Aim of the task: Every entry has to be restated word for word.

Excerpts from a dataset
------------------------------------

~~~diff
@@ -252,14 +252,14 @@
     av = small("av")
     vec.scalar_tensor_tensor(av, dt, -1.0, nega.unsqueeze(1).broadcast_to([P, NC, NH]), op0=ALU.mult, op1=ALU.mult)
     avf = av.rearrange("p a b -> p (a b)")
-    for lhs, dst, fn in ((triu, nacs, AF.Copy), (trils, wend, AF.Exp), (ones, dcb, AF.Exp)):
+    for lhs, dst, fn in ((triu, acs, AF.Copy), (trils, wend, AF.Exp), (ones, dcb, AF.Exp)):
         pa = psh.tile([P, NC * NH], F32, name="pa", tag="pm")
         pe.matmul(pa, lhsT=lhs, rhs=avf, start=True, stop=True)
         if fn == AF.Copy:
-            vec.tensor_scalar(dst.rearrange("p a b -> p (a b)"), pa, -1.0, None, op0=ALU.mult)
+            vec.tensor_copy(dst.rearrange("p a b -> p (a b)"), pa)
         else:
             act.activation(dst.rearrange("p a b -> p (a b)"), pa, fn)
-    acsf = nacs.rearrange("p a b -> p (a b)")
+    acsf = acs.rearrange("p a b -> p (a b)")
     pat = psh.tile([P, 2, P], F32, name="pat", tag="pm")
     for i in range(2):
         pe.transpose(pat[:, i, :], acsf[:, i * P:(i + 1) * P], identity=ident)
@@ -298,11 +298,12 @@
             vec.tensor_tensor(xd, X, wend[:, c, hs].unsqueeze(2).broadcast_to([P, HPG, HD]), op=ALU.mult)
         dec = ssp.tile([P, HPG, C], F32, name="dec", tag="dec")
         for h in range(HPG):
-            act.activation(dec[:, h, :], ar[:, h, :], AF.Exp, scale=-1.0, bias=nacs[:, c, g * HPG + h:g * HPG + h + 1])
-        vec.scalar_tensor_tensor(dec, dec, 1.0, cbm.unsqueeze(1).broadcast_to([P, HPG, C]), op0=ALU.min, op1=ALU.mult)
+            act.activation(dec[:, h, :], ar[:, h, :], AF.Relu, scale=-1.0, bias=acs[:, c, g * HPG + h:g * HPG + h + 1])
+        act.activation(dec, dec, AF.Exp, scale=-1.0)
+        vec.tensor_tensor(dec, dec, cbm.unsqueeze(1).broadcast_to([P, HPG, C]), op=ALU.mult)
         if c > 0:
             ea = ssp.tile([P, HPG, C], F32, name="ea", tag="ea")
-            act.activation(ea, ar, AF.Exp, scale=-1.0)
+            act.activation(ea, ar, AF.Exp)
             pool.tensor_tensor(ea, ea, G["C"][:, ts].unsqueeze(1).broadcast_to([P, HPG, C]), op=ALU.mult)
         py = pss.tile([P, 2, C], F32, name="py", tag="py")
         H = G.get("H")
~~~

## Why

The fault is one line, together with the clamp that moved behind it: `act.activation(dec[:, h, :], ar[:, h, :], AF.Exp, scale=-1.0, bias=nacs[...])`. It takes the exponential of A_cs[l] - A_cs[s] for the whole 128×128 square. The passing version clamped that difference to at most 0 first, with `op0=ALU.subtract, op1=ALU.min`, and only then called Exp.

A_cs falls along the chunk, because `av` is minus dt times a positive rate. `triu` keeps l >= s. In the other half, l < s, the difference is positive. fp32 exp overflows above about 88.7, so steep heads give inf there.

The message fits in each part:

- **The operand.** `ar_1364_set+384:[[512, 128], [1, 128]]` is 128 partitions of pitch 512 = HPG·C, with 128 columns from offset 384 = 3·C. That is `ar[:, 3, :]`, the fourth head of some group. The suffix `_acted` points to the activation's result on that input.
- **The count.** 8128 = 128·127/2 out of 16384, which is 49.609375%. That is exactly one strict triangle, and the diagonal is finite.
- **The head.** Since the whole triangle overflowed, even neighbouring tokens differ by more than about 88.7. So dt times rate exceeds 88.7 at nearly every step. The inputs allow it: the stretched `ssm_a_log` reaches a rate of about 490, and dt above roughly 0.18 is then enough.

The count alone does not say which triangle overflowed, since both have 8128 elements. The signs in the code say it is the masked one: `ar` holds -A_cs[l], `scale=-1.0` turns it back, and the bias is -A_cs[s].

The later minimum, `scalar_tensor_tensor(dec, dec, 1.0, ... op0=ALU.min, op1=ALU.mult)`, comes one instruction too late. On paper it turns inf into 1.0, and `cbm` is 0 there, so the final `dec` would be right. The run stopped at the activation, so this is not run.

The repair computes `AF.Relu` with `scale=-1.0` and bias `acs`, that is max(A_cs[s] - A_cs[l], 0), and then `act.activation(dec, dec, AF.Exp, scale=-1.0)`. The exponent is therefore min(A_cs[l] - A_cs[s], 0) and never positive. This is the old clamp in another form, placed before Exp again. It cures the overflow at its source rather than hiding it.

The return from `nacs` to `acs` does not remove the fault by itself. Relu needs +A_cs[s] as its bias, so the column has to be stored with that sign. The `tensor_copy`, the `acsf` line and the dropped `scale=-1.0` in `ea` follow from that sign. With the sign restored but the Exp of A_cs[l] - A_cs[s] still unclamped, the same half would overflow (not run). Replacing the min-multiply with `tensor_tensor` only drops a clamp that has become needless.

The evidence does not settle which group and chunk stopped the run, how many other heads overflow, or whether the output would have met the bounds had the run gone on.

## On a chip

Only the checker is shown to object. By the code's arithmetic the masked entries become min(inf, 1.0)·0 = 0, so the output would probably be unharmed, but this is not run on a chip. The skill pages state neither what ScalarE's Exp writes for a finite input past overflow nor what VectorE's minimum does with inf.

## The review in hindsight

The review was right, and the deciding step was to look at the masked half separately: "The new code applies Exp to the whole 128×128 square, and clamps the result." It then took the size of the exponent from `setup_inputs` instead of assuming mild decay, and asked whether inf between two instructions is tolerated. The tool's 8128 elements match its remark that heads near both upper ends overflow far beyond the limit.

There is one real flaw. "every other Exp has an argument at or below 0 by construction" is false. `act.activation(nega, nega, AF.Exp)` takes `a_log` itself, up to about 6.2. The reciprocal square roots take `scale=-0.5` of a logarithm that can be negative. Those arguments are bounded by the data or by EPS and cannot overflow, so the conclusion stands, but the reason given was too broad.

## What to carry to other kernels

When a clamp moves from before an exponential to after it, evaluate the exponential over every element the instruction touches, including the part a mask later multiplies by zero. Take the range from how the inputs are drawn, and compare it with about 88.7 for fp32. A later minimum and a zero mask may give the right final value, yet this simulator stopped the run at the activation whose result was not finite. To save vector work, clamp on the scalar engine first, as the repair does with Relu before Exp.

------------------------------------

The answer:
~~~diff
@@ -252,14 +252,14 @@
     av = small("av")
     vec.scalar_tensor_tensor(av, dt, -1.0, nega.unsqueeze(1).broadcast_to([P, NC, NH]), op0=ALU.mult, op1=ALU.mult)
     avf = av.rearrange("p a b -> p (a b)")
-    for lhs, dst, fn in ((triu, nacs, AF.Copy), (trils, wend, AF.Exp), (ones, dcb, AF.Exp)):
+    for lhs, dst, fn in ((triu, acs, AF.Copy), (trils, wend, AF.Exp), (ones, dcb, AF.Exp)):
         pa = psh.tile([P, NC * NH], F32, name="pa", tag="pm")
         pe.matmul(pa, lhsT=lhs, rhs=avf, start=True, stop=True)
         if fn == AF.Copy:
-            vec.tensor_scalar(dst.rearrange("p a b -> p (a b)"), pa, -1.0, None, op0=ALU.mult)
+            vec.tensor_copy(dst.rearrange("p a b -> p (a b)"), pa)
         else:
             act.activation(dst.rearrange("p a b -> p (a b)"), pa, fn)
-    acsf = nacs.rearrange("p a b -> p (a b)")
+    acsf = acs.rearrange("p a b -> p (a b)")
     pat = psh.tile([P, 2, P], F32, name="pat", tag="pm")
     for i in range(2):
         pe.transpose(pat[:, i, :], acsf[:, i * P:(i + 1) * P], identity=ident)
@@ -298,11 +298,12 @@
             vec.tensor_tensor(xd, X, wend[:, c, hs].unsqueeze(2).broadcast_to([P, HPG, HD]), op=ALU.mult)
         dec = ssp.tile([P, HPG, C], F32, name="dec", tag="dec")
         for h in range(HPG):
-            act.activation(dec[:, h, :], ar[:, h, :], AF.Exp, scale=-1.0, bias=nacs[:, c, g * HPG + h:g * HPG + h + 1])
-        vec.scalar_tensor_tensor(dec, dec, 1.0, cbm.unsqueeze(1).broadcast_to([P, HPG, C]), op0=ALU.min, op1=ALU.mult)
+            act.activation(dec[:, h, :], ar[:, h, :], AF.Relu, scale=-1.0, bias=acs[:, c, g * HPG + h:g * HPG + h + 1])
+        act.activation(dec, dec, AF.Exp, scale=-1.0)
+        vec.tensor_tensor(dec, dec, cbm.unsqueeze(1).broadcast_to([P, HPG, C]), op=ALU.mult)
         if c > 0:
             ea = ssp.tile([P, HPG, C], F32, name="ea", tag="ea")
-            act.activation(ea, ar, AF.Exp, scale=-1.0)
+            act.activation(ea, ar, AF.Exp)
             pool.tensor_tensor(ea, ea, G["C"][:, ts].unsqueeze(1).broadcast_to([P, HPG, C]), op=ALU.mult)
         py = pss.tile([P, 2, C], F32, name="py", tag="py")
         H = G.get("H")
~~~

## Why

The fault is one line, together with the clamp that moved behind it: `act.activation(dec[:, h, :], ar[:, h, :], AF.Exp, scale=-1.0, bias=nacs[...])`. It takes the exponential of A_cs[l] - A_cs[s] for the whole 128×128 square. The passing version clamped that difference to at most 0 first, with `op0=ALU.subtract, op1=ALU.min`, and only then called Exp.

A_cs falls along the chunk, because `av` is minus dt times a positive rate. `triu` keeps l >= s. In the other half, l < s, the difference is positive. fp32 exp overflows above about 88.7, so steep heads give inf there.

The message fits in each part:

- **The operand.** `ar_1364_set+384:[[512, 128], [1, 128]]` is 128 partitions of pitch 512 = HPG·C, with 128 columns from offset 384 = 3·C. That is `ar[:, 3, :]`, the fourth head of some group. The suffix `_acted` points to the activation's result on that input.
- **The count.** 8128 = 128·127/2 out of 16384, which is 49.609375%. That is exactly one strict triangle, and the diagonal is finite.
- **The head.** Since the whole triangle overflowed, even neighbouring tokens differ by more than about 88.7. So dt times rate exceeds 88.7 at nearly every step. The inputs allow it: the stretched `ssm_a_log` reaches a rate of about 490, and dt above roughly 0.18 is then enough.

The count alone does not say which triangle overflowed, since both have 8128 elements. The signs in the code say it is the masked one: `ar` holds -A_cs[l], `scale=-1.0` turns it back, and the bias is -A_cs[s].

The later minimum, `scalar_tensor_tensor(dec, dec, 1.0, ... op0=ALU.min, op1=ALU.mult)`, comes one instruction too late. On paper it turns inf into 1.0, and `cbm` is 0 there, so the final `dec` would be right. The run stopped at the activation, so this is not run.

The repair computes `AF.Relu` with `scale=-1.0` and bias `acs`, that is max(A_cs[s] - A_cs[l], 0), and then `act.activation(dec, dec, AF.Exp, scale=-1.0)`. The exponent is therefore min(A_cs[l] - A_cs[s], 0) and never positive. This is the old clamp in another form, placed before Exp again. It cures the overflow at its source rather than hiding it.

The return from `nacs` to `acs` does not remove the fault by itself. Relu needs +A_cs[s] as its bias, so the column has to be stored with that sign. The `tensor_copy`, the `acsf` line and the dropped `scale=-1.0` in `ea` follow from that sign. With the sign restored but the Exp of A_cs[l] - A_cs[s] still unclamped, the same half would overflow (not run). Replacing the min-multiply with `tensor_tensor` only drops a clamp that has become needless.

The evidence does not settle which group and chunk stopped the run, how many other heads overflow, or whether the output would have met the bounds had the run gone on.

## On a chip

Only the checker is shown to object. By the code's arithmetic the masked entries become min(inf, 1.0)·0 = 0, so the output would probably be unharmed, but this is not run on a chip. The skill pages state neither what ScalarE's Exp writes for a finite input past overflow nor what VectorE's minimum does with inf.

## The review in hindsight

The review was right, and the deciding step was to look at the masked half separately: "The new code applies Exp to the whole 128×128 square, and clamps the result." It then took the size of the exponent from `setup_inputs` instead of assuming mild decay, and asked whether inf between two instructions is tolerated. The tool's 8128 elements match its remark that heads near both upper ends overflow far beyond the limit.

There is one real flaw. "every other Exp has an argument at or below 0 by construction" is false. `act.activation(nega, nega, AF.Exp)` takes `a_log` itself, up to about 6.2. The reciprocal square roots take `scale=-0.5` of a logarithm that can be negative. Those arguments are bounded by the data or by EPS and cannot overflow, so the conclusion stands, but the reason given was too broad.

## What to carry to other kernels

When a clamp moves from before an exponential to after it, evaluate the exponential over every element the instruction touches, including the part a mask later multiplies by zero. Take the range from how the inputs are drawn, and compare it with about 88.7 for fp32. A later minimum and a zero mask may give the right final value, yet this simulator stopped the run at the activation whose result was not finite. To save vector work, clamp on the scalar engine first, as the repair does with Relu before Exp.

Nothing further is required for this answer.